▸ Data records
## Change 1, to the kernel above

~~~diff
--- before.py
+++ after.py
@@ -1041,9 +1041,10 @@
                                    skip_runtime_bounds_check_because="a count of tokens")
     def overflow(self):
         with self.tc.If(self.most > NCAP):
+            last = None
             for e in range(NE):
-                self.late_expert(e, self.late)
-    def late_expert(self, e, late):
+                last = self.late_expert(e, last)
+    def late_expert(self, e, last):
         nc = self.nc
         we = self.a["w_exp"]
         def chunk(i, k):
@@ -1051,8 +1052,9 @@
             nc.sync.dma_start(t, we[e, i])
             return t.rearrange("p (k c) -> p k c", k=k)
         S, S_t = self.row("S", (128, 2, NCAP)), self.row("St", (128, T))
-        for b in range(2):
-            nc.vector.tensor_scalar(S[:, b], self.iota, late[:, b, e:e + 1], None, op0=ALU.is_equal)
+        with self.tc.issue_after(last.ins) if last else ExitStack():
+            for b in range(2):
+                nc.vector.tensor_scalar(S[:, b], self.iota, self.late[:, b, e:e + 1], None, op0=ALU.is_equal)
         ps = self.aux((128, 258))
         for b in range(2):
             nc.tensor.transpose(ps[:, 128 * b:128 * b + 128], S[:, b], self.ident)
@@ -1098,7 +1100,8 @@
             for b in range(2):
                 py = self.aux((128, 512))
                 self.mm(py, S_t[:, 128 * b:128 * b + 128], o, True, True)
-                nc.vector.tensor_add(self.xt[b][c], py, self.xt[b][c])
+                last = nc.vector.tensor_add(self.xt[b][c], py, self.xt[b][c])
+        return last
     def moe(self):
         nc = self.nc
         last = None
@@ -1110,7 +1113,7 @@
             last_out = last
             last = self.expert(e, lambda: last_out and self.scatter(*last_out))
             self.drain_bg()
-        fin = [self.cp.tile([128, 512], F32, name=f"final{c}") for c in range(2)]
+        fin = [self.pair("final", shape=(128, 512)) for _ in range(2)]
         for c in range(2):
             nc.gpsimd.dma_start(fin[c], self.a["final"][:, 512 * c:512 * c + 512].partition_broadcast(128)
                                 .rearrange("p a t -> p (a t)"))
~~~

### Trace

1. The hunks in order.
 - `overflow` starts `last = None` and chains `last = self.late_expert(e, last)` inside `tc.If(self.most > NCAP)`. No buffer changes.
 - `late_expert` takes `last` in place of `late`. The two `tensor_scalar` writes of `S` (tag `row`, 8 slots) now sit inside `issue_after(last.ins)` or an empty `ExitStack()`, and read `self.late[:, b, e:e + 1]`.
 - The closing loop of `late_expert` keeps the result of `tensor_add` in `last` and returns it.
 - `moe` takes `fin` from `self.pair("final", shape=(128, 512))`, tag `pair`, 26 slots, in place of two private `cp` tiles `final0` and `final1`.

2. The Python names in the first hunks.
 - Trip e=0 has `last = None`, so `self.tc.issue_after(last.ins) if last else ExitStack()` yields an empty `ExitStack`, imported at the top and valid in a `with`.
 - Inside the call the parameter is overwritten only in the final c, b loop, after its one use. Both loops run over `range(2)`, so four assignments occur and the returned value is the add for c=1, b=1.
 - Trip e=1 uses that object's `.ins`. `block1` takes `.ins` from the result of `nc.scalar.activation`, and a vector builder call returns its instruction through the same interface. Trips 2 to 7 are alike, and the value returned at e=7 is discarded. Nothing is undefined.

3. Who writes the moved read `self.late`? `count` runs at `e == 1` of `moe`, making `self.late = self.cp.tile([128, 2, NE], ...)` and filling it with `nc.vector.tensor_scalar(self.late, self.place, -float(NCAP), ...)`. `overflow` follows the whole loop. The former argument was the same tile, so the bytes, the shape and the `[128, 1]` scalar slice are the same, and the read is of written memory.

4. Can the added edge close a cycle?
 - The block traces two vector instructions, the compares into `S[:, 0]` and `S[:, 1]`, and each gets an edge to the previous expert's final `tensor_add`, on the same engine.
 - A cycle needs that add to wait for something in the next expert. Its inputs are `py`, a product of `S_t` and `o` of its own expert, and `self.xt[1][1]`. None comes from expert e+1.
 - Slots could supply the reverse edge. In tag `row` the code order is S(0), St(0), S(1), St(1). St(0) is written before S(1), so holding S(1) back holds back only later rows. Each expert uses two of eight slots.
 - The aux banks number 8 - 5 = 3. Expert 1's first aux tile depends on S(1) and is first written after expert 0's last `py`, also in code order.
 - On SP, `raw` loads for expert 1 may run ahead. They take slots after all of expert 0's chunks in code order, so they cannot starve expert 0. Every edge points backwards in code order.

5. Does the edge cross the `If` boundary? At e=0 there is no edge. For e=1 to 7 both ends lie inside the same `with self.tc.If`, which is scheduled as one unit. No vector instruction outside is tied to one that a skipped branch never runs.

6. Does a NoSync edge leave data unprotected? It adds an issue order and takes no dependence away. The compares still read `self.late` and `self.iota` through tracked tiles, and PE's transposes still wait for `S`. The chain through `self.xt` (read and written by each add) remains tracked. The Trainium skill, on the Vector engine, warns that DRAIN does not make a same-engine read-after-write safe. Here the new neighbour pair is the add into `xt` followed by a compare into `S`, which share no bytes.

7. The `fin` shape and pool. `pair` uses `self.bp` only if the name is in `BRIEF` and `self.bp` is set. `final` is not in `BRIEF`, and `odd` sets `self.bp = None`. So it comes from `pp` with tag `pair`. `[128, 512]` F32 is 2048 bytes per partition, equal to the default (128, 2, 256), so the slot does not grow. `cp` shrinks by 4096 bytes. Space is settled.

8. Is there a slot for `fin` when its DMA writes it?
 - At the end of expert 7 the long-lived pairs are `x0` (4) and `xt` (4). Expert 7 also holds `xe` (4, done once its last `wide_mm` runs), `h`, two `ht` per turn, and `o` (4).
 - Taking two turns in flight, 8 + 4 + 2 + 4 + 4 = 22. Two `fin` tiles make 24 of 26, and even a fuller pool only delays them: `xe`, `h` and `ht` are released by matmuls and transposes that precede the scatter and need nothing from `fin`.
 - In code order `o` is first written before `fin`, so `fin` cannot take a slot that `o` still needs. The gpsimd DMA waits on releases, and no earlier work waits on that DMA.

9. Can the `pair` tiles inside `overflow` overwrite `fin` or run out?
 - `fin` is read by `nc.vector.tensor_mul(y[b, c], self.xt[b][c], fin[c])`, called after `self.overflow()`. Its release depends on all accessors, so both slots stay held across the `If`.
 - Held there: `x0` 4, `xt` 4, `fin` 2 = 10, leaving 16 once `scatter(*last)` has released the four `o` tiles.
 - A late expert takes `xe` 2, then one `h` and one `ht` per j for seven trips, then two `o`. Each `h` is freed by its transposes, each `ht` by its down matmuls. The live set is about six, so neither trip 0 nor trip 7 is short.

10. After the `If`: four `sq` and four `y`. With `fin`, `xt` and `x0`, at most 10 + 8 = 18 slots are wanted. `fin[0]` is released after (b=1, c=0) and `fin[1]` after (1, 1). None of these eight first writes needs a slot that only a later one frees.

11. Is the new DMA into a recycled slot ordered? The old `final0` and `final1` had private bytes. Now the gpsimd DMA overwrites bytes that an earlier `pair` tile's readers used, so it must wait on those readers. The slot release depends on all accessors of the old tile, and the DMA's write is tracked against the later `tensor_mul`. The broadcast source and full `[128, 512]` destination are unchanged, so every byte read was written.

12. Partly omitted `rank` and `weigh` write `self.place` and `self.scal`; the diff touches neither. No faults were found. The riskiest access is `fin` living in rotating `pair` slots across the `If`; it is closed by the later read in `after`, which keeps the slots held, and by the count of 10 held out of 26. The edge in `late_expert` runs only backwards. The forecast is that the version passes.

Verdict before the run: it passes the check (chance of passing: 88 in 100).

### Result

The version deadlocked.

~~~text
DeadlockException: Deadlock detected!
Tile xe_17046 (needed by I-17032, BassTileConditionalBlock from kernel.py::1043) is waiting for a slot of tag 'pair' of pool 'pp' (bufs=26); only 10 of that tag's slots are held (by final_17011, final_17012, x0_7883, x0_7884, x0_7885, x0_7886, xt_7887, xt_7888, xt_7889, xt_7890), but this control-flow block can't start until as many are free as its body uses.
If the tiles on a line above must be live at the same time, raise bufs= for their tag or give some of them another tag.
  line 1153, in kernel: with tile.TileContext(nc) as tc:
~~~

▸ PROMPT
Retype the entries exactly from the first line, stopping after the line with "ps = self.aux((128, 258))".

▸ SOLVED PROBLEM
## Change 1, to the kernel above

~~~diff
--- before.py
+++ after.py
@@ -1041,9 +1041,10 @@
                                    skip_runtime_bounds_check_because="a count of tokens")
     def overflow(self):
         with self.tc.If(self.most > NCAP):
+            last = None
             for e in range(NE):
-                self.late_expert(e, self.late)
-    def late_expert(self, e, late):
+                last = self.late_expert(e, last)
+    def late_expert(self, e, last):
         nc = self.nc
         we = self.a["w_exp"]
         def chunk(i, k):
@@ -1051,8 +1052,9 @@
             nc.sync.dma_start(t, we[e, i])
             return t.rearrange("p (k c) -> p k c", k=k)
         S, S_t = self.row("S", (128, 2, NCAP)), self.row("St", (128, T))
-        for b in range(2):
-            nc.vector.tensor_scalar(S[:, b], self.iota, late[:, b, e:e + 1], None, op0=ALU.is_equal)
+        with self.tc.issue_after(last.ins) if last else ExitStack():
+            for b in range(2):
+                nc.vector.tensor_scalar(S[:, b], self.iota, self.late[:, b, e:e + 1], None, op0=ALU.is_equal)
         ps = self.aux((128, 258))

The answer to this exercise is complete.